** WHAT YOU SHOULD DO **
The entries below contain a line with "- mh takes x0's" and a line with "each has four". Quote exactly those two lines and all lines between them.

.....

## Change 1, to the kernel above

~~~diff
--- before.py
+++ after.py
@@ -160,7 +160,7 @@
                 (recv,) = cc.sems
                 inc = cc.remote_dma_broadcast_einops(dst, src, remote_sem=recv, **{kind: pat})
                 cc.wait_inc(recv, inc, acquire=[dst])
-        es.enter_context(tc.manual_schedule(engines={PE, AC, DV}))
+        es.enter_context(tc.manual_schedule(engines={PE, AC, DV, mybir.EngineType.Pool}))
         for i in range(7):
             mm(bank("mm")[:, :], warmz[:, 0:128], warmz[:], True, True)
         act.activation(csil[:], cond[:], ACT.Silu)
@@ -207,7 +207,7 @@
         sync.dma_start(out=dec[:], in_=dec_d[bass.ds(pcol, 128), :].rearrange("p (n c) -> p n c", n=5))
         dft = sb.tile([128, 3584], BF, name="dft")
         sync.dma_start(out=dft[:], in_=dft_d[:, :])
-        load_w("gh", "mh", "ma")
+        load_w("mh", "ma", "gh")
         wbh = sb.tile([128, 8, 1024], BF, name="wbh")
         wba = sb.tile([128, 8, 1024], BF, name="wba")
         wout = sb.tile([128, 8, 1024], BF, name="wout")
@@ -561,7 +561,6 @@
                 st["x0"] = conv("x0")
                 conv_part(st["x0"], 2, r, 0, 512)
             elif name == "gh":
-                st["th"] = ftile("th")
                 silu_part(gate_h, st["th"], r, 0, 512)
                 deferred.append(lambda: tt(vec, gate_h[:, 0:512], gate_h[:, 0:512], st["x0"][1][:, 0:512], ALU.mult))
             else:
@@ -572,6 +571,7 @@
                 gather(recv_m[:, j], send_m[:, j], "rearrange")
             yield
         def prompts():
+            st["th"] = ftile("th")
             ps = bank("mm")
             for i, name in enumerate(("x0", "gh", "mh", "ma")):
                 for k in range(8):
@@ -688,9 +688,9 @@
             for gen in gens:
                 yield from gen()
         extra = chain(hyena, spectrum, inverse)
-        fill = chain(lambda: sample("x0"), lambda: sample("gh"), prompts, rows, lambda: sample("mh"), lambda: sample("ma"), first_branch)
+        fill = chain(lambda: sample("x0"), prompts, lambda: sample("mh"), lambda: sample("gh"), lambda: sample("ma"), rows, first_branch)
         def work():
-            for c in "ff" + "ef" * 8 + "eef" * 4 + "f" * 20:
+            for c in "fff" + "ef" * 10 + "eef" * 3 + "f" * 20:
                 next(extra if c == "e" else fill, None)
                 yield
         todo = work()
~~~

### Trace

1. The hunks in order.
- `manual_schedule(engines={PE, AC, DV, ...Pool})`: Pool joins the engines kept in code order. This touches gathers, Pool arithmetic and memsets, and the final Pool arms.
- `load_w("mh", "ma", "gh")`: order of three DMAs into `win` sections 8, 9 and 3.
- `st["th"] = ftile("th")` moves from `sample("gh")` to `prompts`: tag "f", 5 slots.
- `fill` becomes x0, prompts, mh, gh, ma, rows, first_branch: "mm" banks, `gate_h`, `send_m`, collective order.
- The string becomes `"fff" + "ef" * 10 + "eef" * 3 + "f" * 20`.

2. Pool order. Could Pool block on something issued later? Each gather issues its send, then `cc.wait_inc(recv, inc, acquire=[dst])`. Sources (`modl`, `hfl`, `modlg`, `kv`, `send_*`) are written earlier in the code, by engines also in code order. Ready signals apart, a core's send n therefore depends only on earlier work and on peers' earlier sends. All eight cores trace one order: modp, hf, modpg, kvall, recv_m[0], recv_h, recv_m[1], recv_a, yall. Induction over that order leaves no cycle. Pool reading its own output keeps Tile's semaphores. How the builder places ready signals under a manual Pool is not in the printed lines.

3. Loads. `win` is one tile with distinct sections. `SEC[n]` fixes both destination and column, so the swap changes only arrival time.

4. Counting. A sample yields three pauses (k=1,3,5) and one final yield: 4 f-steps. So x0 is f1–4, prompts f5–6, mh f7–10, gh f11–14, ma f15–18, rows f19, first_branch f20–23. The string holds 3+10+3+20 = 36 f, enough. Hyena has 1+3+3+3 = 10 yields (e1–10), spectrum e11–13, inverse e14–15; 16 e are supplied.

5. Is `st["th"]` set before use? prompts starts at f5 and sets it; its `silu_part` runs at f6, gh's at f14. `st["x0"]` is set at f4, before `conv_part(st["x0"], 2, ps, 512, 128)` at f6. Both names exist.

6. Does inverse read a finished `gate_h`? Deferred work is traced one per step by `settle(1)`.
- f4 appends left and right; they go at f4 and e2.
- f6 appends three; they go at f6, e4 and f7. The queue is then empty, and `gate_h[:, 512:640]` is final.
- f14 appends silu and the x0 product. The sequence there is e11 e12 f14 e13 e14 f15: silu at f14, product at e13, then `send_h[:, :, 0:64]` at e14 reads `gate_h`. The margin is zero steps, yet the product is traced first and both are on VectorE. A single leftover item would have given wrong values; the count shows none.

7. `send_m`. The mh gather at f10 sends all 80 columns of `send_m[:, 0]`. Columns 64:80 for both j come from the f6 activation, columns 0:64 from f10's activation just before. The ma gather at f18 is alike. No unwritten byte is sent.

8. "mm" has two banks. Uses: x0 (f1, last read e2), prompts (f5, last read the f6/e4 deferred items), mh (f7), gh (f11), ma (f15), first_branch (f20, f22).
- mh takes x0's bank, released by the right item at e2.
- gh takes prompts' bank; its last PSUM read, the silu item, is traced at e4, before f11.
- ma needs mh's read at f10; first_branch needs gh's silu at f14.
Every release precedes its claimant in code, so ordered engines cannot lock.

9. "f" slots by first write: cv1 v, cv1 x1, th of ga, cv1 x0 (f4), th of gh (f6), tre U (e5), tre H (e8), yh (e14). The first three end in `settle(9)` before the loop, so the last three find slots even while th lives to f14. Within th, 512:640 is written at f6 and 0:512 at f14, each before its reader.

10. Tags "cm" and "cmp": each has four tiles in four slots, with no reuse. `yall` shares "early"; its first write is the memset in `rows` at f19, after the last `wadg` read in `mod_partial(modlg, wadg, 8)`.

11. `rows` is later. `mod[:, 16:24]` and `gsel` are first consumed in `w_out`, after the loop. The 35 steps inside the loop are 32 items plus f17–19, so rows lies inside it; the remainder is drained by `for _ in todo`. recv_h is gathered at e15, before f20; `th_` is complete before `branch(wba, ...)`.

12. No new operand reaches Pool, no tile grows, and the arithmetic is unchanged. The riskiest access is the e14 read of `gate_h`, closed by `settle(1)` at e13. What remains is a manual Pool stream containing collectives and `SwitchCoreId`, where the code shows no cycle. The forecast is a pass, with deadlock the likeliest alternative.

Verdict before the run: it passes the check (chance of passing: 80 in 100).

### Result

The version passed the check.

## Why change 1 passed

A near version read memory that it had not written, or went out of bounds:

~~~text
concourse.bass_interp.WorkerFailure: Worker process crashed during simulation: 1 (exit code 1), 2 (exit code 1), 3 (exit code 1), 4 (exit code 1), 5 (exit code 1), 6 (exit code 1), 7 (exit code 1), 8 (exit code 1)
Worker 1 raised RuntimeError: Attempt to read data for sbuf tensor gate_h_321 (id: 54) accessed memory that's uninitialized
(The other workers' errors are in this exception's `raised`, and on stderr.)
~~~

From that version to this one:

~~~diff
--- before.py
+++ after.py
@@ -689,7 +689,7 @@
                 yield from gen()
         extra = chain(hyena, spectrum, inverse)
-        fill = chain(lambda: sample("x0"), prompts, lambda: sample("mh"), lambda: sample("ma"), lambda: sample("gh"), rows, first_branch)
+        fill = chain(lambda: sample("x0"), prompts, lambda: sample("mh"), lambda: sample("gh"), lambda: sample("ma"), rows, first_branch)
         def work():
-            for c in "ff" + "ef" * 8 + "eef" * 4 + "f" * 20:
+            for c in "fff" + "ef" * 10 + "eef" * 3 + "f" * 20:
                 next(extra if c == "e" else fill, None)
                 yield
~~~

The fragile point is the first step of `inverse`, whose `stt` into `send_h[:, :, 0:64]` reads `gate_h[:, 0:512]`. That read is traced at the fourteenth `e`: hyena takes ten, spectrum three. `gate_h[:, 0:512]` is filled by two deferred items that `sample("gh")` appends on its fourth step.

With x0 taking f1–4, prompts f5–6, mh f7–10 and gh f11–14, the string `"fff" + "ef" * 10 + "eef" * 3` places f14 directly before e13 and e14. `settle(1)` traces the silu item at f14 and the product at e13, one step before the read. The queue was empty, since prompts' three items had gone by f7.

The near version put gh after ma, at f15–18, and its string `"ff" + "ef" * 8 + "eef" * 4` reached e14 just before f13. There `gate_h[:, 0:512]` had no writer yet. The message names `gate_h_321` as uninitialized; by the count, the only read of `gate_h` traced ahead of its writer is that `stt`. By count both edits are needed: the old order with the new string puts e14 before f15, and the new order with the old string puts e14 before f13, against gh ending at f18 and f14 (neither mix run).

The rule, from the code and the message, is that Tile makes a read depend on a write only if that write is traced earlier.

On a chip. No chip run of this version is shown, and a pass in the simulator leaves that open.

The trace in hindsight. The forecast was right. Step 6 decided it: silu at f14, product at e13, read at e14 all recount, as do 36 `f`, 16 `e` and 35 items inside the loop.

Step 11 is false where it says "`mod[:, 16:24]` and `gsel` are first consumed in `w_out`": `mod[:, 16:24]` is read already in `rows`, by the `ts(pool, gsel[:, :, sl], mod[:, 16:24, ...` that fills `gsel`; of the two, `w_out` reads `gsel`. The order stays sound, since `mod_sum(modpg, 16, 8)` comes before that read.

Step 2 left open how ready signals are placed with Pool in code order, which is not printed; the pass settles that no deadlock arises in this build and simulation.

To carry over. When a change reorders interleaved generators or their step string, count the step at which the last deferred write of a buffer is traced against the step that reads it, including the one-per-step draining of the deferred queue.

.....

** RESULT BELOW **
- mh takes x0's bank, released by the right item at e2.
- gh takes prompts' bank; its last PSUM read, the silu item, is traced at e4, before f11.
- ma needs mh's read at f10; first_branch needs gh's silu at f14.
Every release precedes its claimant in code, so ordered engines cannot lock.

9. "f" slots by first write: cv1 v, cv1 x1, th of ga, cv1 x0 (f4), th of gh (f6), tre U (e5), tre H (e8), yh (e14). The first three end in `settle(9)` before the loop, so the last three find slots even while th lives to f14. Within th, 512:640 is written at f6 and 0:512 at f14, each before its reader.

10. Tags "cm" and "cmp": each has four tiles in four slots, with no reuse. `yall` shares "early"; its first write is the memset in `rows` at f19, after the last `wadg` read in `mod_partial(modlg, wadg, 8)`.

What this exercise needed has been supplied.